[WHAT THIS TASK INVOLVES] Find each line in the records below that contains the word "between", and copy it out.

[DATASET RECORDS]
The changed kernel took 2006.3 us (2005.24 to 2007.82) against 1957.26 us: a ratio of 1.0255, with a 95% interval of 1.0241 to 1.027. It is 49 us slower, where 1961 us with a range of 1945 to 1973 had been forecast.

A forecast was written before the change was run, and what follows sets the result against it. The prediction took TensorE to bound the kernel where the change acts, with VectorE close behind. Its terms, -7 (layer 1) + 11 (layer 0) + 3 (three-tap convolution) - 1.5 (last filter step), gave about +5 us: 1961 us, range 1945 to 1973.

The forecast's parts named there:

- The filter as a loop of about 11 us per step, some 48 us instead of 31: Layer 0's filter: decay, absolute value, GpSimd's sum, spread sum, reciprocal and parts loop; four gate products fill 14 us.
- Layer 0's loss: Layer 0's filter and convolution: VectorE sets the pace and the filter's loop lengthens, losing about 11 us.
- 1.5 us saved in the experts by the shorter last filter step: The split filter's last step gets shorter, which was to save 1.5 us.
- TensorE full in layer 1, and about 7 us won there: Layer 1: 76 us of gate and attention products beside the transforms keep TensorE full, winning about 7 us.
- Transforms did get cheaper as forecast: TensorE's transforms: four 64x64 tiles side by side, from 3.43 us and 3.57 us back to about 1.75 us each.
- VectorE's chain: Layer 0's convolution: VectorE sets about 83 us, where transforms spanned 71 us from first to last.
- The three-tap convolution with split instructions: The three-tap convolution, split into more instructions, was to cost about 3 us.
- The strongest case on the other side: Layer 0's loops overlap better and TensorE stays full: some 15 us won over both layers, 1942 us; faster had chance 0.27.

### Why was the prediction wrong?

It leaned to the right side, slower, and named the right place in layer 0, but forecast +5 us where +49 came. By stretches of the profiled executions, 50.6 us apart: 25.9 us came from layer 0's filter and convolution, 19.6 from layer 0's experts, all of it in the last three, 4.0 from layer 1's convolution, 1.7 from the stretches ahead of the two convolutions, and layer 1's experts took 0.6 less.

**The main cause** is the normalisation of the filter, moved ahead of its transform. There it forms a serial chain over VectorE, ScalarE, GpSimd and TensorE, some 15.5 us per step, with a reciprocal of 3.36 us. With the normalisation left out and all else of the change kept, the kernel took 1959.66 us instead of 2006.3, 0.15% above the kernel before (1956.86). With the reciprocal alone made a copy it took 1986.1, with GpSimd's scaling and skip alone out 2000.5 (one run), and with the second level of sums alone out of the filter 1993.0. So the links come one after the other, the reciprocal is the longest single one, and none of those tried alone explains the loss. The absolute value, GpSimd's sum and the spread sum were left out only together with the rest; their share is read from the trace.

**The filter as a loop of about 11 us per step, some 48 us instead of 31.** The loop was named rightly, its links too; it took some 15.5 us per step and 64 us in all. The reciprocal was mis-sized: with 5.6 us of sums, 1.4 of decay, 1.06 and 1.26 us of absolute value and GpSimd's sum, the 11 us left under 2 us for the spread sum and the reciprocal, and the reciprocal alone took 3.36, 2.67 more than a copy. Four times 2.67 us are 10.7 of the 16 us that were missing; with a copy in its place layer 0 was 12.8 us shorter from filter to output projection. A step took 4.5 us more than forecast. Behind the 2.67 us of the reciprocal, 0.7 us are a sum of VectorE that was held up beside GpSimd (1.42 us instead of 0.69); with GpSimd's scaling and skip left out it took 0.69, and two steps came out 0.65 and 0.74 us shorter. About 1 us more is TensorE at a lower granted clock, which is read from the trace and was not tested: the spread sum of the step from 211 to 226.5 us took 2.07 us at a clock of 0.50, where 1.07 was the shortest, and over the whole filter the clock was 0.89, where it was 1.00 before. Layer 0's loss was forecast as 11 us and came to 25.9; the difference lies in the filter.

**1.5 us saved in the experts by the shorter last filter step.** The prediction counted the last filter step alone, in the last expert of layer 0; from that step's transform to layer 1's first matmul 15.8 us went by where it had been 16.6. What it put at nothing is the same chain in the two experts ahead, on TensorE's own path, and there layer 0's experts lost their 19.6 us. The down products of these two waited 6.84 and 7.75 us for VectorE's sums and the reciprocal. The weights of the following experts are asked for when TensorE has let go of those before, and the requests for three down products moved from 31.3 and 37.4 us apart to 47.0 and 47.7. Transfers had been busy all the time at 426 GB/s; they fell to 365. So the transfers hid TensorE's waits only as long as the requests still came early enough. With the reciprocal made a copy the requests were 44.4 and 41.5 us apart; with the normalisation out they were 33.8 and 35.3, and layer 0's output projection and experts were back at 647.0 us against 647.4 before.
---
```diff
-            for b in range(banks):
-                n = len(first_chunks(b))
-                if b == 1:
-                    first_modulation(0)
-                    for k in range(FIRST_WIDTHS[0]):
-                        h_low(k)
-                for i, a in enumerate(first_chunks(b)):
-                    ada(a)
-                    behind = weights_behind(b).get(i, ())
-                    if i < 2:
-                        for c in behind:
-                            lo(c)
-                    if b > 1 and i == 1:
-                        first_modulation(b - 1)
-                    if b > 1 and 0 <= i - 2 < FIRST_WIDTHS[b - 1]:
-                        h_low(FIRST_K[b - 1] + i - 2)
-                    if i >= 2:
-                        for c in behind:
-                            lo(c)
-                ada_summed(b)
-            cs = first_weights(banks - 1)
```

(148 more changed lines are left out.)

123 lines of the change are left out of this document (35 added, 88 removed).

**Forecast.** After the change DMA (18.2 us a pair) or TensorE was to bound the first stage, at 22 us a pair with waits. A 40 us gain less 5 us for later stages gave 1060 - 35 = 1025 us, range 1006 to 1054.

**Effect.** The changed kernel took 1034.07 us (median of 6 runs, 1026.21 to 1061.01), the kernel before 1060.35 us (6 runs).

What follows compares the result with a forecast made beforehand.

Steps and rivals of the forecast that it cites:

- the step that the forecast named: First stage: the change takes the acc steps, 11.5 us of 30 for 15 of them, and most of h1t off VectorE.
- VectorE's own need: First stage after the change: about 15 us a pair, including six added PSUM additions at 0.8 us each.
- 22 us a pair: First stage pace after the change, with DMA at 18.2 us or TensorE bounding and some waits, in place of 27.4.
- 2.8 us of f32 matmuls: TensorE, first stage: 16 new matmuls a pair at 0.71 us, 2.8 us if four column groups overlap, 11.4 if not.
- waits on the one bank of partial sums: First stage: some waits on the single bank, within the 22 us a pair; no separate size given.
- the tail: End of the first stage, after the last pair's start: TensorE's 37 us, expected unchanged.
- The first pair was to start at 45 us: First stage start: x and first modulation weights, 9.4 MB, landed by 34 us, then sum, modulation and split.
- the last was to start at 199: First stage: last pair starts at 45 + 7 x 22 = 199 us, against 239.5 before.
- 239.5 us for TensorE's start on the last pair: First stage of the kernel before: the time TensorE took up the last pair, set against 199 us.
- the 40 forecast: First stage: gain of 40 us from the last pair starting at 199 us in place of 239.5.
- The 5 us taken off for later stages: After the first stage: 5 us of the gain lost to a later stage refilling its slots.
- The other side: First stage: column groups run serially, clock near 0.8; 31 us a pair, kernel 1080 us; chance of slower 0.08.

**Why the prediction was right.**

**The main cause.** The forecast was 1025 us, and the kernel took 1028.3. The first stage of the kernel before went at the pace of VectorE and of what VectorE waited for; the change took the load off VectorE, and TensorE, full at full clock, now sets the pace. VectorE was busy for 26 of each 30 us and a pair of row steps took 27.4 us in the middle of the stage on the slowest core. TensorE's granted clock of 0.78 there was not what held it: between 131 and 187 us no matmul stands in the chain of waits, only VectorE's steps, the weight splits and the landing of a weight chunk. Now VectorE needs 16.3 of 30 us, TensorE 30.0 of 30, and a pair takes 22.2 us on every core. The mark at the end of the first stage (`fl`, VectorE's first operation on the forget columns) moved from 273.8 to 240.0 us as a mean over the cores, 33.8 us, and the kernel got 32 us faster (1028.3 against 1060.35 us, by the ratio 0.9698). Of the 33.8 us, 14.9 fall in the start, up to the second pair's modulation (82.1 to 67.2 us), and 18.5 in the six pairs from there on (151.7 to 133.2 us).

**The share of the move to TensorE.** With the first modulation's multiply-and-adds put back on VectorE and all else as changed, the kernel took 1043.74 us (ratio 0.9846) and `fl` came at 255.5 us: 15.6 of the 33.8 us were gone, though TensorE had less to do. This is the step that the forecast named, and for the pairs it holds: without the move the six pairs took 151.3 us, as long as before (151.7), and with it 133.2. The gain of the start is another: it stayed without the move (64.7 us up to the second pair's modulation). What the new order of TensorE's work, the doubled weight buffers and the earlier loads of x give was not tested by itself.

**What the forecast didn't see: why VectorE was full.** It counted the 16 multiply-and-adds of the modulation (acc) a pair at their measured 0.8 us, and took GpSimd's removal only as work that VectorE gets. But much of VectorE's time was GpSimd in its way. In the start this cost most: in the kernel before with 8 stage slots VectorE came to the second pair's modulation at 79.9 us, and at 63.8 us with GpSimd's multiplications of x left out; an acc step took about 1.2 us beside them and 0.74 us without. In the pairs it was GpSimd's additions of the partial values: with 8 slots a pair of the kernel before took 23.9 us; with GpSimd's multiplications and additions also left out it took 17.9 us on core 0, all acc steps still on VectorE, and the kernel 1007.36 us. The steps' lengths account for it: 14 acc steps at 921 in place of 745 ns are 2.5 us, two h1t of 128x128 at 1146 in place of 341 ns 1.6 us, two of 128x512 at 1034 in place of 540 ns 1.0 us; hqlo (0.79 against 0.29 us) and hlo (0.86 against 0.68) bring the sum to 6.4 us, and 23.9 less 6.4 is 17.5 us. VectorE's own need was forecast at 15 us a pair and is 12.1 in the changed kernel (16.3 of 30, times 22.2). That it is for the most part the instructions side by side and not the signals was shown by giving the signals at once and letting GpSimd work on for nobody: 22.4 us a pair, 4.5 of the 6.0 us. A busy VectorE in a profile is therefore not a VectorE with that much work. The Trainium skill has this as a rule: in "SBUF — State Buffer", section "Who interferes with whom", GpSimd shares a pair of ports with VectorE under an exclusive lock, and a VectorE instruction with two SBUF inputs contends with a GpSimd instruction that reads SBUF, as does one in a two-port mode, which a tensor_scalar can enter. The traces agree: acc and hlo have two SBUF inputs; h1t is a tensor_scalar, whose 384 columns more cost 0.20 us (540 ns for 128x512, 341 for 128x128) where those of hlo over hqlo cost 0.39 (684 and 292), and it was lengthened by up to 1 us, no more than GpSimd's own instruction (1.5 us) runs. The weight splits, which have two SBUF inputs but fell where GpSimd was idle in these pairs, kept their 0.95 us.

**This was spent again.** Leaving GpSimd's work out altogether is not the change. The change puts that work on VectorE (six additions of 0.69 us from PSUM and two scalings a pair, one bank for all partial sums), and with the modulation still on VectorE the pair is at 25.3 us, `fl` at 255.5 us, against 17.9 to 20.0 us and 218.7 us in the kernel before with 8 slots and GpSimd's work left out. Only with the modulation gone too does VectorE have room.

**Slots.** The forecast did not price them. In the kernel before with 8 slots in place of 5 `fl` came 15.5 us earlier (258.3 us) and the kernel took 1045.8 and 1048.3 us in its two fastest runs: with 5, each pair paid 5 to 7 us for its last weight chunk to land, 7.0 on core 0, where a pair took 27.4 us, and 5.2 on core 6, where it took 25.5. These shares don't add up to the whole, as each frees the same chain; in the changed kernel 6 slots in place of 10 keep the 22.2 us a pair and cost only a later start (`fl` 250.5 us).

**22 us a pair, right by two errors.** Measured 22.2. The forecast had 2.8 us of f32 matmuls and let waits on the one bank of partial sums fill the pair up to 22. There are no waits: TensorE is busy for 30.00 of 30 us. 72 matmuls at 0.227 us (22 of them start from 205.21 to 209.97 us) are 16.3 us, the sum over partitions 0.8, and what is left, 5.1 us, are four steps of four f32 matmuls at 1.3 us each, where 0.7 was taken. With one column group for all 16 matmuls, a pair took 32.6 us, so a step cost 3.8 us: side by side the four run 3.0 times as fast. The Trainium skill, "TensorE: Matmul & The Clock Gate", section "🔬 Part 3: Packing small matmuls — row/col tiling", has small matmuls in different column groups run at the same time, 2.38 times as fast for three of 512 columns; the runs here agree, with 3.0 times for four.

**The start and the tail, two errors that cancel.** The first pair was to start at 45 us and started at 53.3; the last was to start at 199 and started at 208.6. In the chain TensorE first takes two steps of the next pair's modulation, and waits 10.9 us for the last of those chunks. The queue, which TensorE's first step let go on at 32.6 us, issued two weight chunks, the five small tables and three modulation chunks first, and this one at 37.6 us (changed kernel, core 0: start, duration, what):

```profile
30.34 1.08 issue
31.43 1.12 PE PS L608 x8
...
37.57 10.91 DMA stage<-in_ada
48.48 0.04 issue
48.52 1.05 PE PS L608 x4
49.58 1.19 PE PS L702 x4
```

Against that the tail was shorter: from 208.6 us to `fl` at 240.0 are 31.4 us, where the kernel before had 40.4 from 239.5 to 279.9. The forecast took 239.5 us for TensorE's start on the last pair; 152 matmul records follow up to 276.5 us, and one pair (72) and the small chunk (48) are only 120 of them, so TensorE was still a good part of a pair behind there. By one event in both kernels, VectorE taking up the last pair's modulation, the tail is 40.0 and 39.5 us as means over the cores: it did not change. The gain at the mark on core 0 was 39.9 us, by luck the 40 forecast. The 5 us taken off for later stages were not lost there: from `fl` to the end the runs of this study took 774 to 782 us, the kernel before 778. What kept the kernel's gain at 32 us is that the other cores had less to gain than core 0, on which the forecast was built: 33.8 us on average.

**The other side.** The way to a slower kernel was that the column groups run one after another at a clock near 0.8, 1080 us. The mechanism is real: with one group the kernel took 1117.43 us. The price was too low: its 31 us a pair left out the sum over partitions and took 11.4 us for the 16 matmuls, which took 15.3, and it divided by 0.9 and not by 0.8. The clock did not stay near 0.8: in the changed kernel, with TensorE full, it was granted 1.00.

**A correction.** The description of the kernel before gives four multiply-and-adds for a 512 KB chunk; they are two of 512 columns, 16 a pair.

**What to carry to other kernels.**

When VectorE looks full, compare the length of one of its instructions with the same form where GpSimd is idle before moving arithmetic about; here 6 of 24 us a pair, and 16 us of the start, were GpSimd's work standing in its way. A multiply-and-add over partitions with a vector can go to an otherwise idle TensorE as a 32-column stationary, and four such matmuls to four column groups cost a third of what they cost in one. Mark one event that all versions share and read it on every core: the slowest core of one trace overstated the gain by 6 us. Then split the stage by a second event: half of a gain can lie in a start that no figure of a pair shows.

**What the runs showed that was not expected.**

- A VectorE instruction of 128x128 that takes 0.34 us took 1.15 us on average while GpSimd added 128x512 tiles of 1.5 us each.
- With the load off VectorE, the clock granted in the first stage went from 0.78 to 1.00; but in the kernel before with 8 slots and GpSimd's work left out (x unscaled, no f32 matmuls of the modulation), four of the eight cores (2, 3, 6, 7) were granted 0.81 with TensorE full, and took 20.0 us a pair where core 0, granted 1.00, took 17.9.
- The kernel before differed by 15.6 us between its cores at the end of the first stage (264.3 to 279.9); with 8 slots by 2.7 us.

[RESULT]
**The main cause.** The forecast was 1025 us, and the kernel took 1028.3. The first stage of the kernel before went at the pace of VectorE and of what VectorE waited for; the change took the load off VectorE, and TensorE, full at full clock, now sets the pace. VectorE was busy for 26 of each 30 us and a pair of row steps took 27.4 us in the middle of the stage on the slowest core. TensorE's granted clock of 0.78 there was not what held it: between 131 and 187 us no matmul stands in the chain of waits, only VectorE's steps, the weight splits and the landing of a weight chunk. Now VectorE needs 16.3 of 30 us, TensorE 30.0 of 30, and a pair takes 22.2 us on every core. The mark at the end of the first stage (`fl`, VectorE's first operation on the forget columns) moved from 273.8 to 240.0 us as a mean over the cores, 33.8 us, and the kernel got 32 us faster (1028.3 against 1060.35 us, by the ratio 0.9698). Of the 33.8 us, 14.9 fall in the start, up to the second pair's modulation (82.1 to 67.2 us), and 18.5 in the six pairs from there on (151.7 to 133.2 us).
- The kernel before differed by 15.6 us between its cores at the end of the first stage (264.3 to 279.9); with 8 slots by 2.7 us.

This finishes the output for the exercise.